AVAILABLE DATA ▸

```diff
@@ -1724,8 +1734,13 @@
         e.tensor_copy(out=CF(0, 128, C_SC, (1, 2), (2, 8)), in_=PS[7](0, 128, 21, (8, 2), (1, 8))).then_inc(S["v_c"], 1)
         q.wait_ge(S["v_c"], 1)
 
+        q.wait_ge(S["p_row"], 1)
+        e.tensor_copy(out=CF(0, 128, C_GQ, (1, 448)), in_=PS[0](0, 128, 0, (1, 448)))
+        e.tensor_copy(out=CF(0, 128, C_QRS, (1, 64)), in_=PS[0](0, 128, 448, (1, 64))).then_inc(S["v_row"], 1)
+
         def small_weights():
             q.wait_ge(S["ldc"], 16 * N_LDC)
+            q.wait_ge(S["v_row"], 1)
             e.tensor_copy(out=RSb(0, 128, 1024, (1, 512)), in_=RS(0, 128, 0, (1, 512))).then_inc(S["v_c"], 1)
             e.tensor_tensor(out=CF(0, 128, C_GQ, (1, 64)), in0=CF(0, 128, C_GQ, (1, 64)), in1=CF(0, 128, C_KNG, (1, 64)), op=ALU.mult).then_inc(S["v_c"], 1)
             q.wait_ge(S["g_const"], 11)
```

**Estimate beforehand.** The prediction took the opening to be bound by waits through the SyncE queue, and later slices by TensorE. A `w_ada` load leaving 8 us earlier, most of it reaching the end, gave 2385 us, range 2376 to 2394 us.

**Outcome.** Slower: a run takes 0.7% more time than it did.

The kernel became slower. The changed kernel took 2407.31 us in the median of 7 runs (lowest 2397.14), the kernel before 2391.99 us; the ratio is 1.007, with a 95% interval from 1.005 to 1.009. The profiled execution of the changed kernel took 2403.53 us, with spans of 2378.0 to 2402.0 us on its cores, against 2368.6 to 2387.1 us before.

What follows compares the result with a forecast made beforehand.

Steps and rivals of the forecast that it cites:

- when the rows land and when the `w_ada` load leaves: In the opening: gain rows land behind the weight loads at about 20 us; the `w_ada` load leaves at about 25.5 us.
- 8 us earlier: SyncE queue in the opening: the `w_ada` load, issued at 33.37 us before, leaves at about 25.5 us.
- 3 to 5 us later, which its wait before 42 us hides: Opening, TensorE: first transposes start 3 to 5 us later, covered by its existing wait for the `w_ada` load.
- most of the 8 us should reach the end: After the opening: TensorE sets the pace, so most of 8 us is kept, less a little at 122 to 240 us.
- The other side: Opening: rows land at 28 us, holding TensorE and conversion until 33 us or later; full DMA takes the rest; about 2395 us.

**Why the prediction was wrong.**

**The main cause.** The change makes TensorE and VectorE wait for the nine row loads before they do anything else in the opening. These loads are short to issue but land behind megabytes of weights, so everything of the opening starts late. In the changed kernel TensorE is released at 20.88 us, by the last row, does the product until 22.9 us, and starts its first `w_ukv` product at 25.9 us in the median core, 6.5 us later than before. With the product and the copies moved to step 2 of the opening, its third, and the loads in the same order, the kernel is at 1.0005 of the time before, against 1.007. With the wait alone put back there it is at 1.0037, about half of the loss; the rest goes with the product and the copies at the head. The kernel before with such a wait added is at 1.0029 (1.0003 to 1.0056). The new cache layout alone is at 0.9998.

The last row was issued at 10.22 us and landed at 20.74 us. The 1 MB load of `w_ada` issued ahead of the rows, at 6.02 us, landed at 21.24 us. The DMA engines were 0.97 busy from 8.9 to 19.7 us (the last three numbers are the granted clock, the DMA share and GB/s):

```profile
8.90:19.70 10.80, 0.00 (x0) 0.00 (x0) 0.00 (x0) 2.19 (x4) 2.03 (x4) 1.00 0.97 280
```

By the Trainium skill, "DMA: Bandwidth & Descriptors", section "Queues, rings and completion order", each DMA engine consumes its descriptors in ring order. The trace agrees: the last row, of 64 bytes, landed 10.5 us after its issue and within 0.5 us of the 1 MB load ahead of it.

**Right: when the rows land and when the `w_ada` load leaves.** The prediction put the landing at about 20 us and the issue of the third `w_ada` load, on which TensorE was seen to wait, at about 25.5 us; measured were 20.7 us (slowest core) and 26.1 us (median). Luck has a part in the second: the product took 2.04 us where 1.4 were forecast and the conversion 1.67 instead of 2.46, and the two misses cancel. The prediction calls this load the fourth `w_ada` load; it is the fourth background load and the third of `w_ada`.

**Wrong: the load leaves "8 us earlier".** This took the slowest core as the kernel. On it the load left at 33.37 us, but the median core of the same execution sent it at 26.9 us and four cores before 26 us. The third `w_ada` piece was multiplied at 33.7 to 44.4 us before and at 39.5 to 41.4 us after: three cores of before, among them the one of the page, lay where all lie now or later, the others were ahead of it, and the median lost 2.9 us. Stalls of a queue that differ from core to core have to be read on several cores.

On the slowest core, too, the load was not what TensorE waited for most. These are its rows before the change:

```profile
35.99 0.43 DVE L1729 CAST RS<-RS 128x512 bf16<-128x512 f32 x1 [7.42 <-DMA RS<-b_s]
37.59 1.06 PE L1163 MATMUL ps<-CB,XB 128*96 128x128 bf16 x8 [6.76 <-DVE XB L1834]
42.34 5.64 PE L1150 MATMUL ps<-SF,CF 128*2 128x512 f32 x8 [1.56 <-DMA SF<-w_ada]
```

REQUIRED WORK ▸ Where does the word "order" appear in the records above? Return every line that holds it.

TASK RESULT ▸
**The main cause.** The change makes TensorE and VectorE wait for the nine row loads before they do anything else in the opening. These loads are short to issue but land behind megabytes of weights, so everything of the opening starts late. In the changed kernel TensorE is released at 20.88 us, by the last row, does the product until 22.9 us, and starts its first `w_ukv` product at 25.9 us in the median core, 6.5 us later than before. With the product and the copies moved to step 2 of the opening, its third, and the loads in the same order, the kernel is at 1.0005 of the time before, against 1.007. With the wait alone put back there it is at 1.0037, about half of the loss; the rest goes with the product and the copies at the head. The kernel before with such a wait added is at 1.0029 (1.0003 to 1.0056). The new cache layout alone is at 0.9998.
By the Trainium skill, "DMA: Bandwidth & Descriptors", section "Queues, rings and completion order", each DMA engine consumes its descriptors in ring order. The trace agrees: the last row, of 64 bytes, landed 10.5 us after its issue and within 0.5 us of the 1 MB load ahead of it.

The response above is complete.